═════ Dataset

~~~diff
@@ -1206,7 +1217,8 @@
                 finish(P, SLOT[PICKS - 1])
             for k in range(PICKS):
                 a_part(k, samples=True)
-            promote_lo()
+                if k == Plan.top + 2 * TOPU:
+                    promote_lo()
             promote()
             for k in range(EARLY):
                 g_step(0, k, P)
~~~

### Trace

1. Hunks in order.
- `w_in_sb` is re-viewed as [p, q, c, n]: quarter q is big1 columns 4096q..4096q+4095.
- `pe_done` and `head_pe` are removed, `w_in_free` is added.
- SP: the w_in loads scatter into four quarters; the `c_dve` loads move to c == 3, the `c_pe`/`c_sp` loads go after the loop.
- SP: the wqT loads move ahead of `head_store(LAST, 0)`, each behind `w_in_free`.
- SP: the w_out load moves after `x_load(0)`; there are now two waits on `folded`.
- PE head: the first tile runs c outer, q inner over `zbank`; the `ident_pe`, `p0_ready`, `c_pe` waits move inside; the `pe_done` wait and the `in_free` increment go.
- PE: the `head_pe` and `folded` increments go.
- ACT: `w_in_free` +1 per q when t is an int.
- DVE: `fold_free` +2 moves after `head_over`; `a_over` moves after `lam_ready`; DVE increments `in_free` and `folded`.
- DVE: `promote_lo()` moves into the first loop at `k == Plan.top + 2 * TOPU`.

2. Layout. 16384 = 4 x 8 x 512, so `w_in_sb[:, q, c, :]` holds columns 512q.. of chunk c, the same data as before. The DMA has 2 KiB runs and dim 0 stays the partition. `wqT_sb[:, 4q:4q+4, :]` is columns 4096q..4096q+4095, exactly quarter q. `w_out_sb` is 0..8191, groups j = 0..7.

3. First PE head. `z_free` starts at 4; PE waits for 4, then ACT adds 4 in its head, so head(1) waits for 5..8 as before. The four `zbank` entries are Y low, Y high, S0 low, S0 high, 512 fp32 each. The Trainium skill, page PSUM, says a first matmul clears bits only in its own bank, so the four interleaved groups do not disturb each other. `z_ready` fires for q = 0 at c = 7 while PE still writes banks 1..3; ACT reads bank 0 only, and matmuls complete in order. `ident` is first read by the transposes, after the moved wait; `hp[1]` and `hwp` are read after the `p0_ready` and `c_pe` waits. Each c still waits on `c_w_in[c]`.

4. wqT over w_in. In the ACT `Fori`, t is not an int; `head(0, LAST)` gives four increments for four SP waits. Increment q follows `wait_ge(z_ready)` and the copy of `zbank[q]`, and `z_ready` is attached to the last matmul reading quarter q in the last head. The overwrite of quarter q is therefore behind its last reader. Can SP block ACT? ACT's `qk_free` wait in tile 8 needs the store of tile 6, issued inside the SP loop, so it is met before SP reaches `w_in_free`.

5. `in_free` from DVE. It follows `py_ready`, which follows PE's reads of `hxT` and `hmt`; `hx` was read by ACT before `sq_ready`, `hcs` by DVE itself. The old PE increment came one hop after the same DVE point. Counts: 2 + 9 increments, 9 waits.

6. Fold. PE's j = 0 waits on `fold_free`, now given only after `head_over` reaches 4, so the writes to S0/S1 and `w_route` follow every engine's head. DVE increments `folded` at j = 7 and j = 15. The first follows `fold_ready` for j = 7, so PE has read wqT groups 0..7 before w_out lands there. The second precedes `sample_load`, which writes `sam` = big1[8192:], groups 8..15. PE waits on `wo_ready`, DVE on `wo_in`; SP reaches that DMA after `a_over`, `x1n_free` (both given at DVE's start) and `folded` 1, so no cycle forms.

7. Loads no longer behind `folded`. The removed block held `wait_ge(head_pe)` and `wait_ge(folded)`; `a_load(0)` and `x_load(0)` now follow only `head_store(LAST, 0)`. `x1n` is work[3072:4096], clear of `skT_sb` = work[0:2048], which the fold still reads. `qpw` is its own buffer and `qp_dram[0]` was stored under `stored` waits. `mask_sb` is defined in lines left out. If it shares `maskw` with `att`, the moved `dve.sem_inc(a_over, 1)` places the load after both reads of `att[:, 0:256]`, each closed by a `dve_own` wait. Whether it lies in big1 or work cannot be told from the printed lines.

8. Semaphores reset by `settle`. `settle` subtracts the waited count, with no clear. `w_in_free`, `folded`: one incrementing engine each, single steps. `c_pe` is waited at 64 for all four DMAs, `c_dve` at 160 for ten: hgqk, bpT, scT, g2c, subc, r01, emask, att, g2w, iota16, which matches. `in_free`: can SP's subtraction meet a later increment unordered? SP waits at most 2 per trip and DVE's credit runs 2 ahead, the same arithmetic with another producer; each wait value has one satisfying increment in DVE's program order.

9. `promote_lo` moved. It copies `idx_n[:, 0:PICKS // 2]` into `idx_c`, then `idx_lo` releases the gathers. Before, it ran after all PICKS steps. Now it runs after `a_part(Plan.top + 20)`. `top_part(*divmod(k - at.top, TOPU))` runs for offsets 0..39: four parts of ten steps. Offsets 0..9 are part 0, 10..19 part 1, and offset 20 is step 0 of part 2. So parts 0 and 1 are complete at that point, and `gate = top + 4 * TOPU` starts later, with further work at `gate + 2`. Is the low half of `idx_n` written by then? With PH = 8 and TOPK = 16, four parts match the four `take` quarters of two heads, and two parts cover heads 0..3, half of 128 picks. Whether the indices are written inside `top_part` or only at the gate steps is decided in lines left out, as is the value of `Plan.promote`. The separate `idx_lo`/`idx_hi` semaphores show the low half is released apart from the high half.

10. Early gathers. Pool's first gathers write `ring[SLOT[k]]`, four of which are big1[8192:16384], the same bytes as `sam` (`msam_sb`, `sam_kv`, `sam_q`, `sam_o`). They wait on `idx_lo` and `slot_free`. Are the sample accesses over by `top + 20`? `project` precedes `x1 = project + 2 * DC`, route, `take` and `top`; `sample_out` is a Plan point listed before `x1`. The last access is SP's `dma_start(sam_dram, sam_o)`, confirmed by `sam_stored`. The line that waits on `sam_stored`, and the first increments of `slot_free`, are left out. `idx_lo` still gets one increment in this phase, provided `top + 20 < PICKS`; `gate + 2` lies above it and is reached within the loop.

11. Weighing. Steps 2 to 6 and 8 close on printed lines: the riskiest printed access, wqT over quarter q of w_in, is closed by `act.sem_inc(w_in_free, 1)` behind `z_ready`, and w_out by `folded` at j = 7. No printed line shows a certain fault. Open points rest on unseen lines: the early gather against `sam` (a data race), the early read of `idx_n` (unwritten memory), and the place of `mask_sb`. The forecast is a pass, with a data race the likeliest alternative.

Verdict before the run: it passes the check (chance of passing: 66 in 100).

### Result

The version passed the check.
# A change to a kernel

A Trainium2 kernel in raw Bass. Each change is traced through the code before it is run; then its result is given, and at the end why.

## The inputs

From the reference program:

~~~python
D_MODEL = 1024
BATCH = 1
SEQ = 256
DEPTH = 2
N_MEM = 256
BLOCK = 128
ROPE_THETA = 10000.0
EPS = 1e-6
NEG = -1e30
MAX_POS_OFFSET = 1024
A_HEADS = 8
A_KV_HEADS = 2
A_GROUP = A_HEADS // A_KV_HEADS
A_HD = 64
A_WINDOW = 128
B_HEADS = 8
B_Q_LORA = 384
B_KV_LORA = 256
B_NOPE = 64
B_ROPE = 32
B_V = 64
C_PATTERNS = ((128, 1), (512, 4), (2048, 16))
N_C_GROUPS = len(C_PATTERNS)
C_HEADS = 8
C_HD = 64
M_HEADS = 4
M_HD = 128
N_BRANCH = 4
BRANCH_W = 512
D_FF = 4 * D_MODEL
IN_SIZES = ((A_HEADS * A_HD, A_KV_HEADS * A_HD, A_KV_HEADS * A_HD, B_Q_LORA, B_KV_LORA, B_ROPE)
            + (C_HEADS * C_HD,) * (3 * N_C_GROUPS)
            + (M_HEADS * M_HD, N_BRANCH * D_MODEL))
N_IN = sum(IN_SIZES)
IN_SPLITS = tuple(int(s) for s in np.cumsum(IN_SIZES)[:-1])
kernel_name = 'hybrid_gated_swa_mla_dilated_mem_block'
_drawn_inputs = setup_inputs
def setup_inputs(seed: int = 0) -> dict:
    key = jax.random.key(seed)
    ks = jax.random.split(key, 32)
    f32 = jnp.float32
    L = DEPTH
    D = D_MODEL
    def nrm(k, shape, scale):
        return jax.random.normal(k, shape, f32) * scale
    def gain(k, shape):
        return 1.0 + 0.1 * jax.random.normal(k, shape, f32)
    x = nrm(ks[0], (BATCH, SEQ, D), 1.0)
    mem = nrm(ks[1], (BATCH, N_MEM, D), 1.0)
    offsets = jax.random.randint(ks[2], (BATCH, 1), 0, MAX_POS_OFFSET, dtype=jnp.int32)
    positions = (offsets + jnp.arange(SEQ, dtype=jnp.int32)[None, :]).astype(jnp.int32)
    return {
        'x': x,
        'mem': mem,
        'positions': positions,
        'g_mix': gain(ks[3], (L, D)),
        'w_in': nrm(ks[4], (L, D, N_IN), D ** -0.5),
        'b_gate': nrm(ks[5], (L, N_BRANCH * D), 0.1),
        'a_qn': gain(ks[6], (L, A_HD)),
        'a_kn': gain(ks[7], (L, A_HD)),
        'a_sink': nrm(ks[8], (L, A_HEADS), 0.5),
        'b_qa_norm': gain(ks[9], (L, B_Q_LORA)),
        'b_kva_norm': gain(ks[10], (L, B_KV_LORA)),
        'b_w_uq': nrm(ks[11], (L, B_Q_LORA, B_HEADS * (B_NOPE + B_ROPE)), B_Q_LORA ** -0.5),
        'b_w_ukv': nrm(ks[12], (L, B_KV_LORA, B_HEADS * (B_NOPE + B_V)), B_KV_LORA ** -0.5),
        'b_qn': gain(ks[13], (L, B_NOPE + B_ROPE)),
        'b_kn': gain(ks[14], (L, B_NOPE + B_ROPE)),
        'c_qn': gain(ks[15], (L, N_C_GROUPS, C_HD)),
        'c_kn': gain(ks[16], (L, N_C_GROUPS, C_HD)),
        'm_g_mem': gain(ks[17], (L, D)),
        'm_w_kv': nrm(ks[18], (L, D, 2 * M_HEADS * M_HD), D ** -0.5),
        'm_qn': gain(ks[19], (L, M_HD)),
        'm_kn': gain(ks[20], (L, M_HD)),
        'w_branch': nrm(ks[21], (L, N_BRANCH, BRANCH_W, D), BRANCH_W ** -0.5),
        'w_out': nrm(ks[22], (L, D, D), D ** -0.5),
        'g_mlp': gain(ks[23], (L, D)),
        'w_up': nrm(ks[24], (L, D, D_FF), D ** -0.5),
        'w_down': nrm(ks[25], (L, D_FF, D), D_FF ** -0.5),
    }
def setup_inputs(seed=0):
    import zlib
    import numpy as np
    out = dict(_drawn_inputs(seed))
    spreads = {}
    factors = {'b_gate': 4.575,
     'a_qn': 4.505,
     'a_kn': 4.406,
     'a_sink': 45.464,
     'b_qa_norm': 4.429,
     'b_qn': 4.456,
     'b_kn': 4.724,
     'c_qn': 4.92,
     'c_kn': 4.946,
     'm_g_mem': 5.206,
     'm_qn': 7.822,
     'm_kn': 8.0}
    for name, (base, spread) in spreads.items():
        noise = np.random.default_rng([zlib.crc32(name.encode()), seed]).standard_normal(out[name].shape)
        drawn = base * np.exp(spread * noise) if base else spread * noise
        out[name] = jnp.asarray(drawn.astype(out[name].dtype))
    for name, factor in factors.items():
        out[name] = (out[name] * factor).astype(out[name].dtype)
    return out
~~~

══════════

Problem:
Where a line of the data above includes the string "moves", pull it out.

Solution to the problem:
- SP: the w_out load moves after `x_load(0)`; there are now two waits on `folded`.
- DVE: `fold_free` +2 moves after `head_over`; `a_over` moves after `lam_ready`; DVE increments `in_free` and `folded`.
- DVE: `promote_lo()` moves into the first loop at `k == Plan.top + 2 * TOPU`.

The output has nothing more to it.